**THE TASK:**
Among the entries below, one line contains "DeadlockException: Deadlock detected!" and another contains "line 1142, in". Transcribe those two lines and every line between them, exactly.
─── MATERIAL SHOWN ───
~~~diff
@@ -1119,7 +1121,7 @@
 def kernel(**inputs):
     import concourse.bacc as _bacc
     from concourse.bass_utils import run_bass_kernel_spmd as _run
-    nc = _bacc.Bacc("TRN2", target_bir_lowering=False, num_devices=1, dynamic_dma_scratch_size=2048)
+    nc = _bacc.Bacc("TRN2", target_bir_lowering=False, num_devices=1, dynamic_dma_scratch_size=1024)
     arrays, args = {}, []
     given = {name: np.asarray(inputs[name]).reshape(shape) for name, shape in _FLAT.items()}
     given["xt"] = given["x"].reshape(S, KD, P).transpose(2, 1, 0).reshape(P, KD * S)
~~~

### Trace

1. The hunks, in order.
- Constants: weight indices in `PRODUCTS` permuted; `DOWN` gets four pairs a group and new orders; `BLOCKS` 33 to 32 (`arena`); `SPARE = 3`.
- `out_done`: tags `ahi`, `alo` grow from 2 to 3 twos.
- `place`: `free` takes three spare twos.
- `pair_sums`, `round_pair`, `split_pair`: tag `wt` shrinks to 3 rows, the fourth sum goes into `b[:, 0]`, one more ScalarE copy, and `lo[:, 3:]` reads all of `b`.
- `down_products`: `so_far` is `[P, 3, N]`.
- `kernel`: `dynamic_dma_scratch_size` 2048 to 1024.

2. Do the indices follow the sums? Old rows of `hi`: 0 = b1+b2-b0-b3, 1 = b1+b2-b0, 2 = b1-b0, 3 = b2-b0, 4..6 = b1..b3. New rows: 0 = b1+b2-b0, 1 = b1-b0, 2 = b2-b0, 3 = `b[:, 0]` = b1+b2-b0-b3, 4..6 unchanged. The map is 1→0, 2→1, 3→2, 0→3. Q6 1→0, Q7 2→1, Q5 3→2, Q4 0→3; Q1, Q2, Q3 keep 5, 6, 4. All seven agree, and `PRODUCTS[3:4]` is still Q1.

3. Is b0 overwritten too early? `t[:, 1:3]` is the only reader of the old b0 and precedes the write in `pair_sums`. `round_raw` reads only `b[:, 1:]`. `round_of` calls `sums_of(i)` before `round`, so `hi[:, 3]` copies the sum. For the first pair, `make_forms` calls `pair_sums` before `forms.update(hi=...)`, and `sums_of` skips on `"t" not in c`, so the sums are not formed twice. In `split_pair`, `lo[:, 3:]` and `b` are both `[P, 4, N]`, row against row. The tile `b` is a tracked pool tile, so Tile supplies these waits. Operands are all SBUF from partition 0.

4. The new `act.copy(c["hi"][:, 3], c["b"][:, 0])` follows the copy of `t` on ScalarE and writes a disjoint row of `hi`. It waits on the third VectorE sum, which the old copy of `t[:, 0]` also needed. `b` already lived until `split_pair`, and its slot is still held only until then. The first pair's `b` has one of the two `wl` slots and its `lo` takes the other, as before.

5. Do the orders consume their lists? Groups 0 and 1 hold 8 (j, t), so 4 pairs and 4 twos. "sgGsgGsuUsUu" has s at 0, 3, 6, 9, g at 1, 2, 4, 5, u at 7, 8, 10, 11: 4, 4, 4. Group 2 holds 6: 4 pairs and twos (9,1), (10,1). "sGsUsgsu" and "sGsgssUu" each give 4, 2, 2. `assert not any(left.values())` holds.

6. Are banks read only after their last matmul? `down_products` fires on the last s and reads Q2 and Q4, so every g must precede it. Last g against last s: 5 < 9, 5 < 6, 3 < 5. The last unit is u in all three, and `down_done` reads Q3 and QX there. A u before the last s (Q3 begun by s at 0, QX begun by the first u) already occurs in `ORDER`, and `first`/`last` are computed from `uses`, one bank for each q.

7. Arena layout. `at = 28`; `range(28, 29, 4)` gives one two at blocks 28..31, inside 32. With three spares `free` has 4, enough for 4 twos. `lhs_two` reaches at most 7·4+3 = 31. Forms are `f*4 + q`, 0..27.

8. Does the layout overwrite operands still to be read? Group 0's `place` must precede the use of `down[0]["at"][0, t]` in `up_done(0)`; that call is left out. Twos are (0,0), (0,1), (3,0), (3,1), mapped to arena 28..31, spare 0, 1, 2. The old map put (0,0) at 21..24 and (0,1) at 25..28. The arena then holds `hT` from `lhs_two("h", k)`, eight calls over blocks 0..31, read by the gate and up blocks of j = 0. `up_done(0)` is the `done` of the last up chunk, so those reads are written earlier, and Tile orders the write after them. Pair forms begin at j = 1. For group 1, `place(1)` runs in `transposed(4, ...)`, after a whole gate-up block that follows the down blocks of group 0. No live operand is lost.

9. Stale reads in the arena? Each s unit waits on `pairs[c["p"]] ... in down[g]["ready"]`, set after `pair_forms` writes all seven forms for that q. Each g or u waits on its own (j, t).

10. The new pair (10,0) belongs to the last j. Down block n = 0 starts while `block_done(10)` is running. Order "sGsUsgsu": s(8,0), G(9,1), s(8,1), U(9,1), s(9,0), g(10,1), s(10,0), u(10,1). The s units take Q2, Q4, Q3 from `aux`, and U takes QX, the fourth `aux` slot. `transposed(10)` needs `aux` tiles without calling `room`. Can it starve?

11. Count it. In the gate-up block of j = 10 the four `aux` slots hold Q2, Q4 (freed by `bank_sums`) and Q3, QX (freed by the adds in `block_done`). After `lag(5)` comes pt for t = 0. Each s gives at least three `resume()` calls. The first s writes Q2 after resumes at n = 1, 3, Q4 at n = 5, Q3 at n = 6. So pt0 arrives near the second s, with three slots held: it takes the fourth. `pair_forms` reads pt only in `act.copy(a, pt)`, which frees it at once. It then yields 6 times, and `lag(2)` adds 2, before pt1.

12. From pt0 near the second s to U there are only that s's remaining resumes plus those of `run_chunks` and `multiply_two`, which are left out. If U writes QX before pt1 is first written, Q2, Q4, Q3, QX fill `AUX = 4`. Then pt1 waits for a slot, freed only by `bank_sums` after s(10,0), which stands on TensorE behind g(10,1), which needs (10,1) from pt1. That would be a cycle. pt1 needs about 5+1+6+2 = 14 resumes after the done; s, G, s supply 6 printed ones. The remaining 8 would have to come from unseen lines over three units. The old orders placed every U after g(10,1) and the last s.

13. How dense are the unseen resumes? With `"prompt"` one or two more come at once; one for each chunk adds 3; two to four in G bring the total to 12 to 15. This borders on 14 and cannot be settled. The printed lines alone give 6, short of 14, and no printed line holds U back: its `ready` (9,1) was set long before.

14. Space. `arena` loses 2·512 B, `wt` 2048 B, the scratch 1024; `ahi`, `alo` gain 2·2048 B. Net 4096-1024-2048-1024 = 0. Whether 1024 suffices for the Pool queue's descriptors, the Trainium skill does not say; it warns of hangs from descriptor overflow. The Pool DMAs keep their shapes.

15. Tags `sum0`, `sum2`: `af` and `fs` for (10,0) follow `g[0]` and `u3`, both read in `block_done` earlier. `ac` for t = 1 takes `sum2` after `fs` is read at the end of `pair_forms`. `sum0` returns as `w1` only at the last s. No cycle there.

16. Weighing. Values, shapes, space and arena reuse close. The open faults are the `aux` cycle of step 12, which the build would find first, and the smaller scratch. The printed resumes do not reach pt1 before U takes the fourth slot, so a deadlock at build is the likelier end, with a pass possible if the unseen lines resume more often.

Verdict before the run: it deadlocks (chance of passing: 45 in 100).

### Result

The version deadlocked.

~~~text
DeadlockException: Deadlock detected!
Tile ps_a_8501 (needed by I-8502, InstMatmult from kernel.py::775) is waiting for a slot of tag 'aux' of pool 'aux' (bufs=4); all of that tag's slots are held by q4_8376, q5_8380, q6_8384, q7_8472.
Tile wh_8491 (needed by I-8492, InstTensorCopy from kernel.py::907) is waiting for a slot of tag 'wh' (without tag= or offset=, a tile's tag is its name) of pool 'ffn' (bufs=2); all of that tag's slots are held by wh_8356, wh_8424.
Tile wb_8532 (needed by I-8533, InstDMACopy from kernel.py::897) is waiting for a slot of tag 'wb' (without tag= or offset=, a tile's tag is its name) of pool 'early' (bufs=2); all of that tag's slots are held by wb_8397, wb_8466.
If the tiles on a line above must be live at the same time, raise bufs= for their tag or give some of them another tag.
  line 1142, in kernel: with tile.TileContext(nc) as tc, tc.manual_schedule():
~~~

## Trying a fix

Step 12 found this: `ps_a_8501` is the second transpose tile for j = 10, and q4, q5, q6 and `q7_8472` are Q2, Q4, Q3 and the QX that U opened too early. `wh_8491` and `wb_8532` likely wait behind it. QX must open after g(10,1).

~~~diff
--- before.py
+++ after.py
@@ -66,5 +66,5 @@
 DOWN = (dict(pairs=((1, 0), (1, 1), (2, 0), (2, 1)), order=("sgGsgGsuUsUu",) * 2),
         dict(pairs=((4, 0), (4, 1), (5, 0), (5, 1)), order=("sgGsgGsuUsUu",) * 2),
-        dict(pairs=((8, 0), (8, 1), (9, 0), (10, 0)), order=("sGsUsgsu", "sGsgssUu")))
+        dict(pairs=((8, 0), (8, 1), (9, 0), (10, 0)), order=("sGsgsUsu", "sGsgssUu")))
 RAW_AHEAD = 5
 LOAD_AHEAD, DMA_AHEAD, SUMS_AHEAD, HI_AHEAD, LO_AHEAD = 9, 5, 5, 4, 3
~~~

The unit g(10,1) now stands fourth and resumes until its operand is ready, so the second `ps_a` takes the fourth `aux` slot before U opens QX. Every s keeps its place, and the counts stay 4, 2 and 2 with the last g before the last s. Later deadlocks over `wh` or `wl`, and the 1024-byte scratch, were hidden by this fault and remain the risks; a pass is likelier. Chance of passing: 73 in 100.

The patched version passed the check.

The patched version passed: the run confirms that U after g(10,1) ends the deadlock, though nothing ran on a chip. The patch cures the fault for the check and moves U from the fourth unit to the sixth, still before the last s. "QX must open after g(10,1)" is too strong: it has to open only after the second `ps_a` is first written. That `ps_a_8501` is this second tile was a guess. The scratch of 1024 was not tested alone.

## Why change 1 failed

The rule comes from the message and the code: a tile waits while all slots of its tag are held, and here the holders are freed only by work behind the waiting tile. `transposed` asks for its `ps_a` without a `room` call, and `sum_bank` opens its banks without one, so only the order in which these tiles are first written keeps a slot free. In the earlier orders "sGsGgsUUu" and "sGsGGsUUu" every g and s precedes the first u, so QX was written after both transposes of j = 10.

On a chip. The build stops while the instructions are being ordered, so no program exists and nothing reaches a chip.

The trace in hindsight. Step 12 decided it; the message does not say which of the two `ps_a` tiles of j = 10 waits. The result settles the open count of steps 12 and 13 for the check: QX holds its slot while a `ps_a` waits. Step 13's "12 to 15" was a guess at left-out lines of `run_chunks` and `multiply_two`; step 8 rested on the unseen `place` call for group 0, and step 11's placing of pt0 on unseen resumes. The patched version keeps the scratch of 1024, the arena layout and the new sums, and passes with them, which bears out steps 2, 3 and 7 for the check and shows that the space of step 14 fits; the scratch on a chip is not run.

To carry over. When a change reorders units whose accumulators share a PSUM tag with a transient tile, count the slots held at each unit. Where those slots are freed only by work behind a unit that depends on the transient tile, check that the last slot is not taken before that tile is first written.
───
**COMPLETED TASK:**
DeadlockException: Deadlock detected!
Tile ps_a_8501 (needed by I-8502, InstMatmult from kernel.py::775) is waiting for a slot of tag 'aux' of pool 'aux' (bufs=4); all of that tag's slots are held by q4_8376, q5_8380, q6_8384, q7_8472.
Tile wh_8491 (needed by I-8492, InstTensorCopy from kernel.py::907) is waiting for a slot of tag 'wh' (without tag= or offset=, a tile's tag is its name) of pool 'ffn' (bufs=2); all of that tag's slots are held by wh_8356, wh_8424.
Tile wb_8532 (needed by I-8533, InstDMACopy from kernel.py::897) is waiting for a slot of tag 'wb' (without tag= or offset=, a tile's tag is its name) of pool 'early' (bufs=2); all of that tag's slots are held by wb_8397, wb_8466.
If the tiles on a line above must be live at the same time, raise bufs= for their tag or give some of them another tag.
  line 1142, in kernel: with tile.TileContext(nc) as tc, tc.manual_schedule():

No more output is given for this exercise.